Problem to work on →
Below is a block of entries; repeat exactly the lines starting at the line that contains "and the write" and ending at the line that contains "9. Is there", both included.

====== Source information

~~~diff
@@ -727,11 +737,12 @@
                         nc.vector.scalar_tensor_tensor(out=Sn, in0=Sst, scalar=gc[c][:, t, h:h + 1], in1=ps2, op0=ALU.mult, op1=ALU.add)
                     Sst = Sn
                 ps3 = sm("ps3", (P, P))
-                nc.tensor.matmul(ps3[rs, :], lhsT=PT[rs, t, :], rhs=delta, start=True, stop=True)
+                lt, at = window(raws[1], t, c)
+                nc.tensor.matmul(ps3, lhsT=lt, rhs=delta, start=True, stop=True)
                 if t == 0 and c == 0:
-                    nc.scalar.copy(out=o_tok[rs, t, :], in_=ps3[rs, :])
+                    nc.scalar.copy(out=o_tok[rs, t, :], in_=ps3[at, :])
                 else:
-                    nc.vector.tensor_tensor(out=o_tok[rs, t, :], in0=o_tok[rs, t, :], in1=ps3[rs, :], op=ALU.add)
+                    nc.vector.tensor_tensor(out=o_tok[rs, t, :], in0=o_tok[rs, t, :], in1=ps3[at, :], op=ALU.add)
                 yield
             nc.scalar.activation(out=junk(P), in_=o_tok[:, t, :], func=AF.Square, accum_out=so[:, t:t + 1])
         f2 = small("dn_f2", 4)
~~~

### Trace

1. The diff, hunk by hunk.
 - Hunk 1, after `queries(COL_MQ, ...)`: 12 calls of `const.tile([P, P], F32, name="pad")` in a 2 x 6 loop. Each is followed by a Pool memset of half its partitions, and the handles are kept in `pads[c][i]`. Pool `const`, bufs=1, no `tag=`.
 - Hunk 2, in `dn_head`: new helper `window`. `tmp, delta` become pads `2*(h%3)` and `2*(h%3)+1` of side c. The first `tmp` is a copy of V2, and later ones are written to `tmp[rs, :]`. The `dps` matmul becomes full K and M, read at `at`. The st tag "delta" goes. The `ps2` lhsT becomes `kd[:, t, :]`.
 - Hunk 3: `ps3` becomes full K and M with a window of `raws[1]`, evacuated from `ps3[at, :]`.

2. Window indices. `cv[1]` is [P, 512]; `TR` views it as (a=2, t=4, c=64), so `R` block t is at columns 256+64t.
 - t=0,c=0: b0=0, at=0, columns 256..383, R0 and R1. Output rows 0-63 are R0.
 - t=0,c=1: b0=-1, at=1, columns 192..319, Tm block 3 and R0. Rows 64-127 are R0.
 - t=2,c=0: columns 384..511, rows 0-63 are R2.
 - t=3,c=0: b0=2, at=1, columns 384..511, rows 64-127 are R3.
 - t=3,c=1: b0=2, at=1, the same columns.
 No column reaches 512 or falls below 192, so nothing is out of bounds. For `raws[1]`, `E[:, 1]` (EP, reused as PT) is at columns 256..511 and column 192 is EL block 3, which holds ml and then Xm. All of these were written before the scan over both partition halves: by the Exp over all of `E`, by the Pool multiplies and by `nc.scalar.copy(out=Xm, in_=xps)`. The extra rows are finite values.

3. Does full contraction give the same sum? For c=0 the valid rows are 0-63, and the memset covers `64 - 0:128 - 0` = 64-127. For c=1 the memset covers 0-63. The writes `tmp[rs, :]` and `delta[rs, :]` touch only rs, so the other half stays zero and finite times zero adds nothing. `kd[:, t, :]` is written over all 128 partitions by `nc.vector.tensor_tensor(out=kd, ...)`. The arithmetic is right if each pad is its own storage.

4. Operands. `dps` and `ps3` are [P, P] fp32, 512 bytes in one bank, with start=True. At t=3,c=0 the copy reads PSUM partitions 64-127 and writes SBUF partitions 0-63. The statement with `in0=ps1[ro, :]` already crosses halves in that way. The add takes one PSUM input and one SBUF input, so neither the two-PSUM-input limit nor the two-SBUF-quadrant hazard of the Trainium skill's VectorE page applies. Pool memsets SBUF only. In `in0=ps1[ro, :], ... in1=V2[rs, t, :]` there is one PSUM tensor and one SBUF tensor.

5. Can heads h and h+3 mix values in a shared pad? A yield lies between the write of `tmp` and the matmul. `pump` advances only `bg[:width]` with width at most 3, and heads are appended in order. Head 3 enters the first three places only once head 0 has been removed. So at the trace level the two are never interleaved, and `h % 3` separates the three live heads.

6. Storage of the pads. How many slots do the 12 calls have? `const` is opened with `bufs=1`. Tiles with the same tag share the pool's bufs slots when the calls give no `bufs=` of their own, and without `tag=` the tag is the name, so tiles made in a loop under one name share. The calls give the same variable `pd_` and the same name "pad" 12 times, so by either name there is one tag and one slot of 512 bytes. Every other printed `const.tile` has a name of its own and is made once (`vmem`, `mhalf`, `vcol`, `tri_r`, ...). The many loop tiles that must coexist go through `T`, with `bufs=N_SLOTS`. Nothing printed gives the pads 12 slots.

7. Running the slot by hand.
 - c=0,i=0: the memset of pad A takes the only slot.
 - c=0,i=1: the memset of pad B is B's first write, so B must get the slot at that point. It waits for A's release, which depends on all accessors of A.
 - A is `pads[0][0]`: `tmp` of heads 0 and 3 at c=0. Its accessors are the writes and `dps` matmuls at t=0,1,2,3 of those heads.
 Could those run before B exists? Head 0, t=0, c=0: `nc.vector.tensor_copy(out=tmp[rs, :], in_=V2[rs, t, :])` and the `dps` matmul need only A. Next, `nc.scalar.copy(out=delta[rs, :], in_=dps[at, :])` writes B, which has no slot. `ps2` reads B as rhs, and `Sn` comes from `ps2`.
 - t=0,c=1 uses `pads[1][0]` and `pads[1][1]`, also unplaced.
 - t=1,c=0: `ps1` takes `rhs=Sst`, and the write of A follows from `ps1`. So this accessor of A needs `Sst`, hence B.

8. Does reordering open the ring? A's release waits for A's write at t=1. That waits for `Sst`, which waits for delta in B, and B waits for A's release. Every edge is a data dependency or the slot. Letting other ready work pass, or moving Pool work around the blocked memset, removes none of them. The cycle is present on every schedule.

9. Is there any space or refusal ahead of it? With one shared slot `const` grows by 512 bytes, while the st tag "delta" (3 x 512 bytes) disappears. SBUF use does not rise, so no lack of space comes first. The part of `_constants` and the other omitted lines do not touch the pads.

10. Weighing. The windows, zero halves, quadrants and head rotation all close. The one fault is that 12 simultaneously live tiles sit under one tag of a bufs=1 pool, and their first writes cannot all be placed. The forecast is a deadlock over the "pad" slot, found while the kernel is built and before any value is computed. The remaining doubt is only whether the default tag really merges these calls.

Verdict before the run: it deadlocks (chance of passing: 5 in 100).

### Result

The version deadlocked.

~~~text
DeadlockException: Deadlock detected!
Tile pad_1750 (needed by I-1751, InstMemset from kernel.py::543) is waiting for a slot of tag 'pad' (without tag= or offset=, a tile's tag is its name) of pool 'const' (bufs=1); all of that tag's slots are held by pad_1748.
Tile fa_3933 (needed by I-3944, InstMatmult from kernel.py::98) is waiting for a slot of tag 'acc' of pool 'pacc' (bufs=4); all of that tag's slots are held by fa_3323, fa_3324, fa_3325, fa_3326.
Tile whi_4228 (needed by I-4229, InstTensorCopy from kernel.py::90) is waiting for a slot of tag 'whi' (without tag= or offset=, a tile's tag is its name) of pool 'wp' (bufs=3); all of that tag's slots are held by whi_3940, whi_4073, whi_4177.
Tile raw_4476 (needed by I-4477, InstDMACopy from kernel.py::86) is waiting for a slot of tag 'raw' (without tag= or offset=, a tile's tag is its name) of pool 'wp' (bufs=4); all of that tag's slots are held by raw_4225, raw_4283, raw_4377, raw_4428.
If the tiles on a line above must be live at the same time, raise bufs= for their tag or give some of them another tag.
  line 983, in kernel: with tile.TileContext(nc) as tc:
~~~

============

Solution for this problem →
 - t=1,c=0: `ps1` takes `rhs=Sst`, and the write of A follows from `ps1`. So this accessor of A needs `Sst`, hence B.

8. Does reordering open the ring? A's release waits for A's write at t=1. That waits for `Sst`, which waits for delta in B, and B waits for A's release. Every edge is a data dependency or the slot. Letting other ready work pass, or moving Pool work around the blocked memset, removes none of them. The cycle is present on every schedule.

9. Is there any space or refusal ahead of it? With one shared slot `const` grows by 512 bytes, while the st tag "delta" (3 x 512 bytes) disappears. SBUF use does not rise, so no lack of space comes first. The part of `_constants` and the other omitted lines do not touch the pads.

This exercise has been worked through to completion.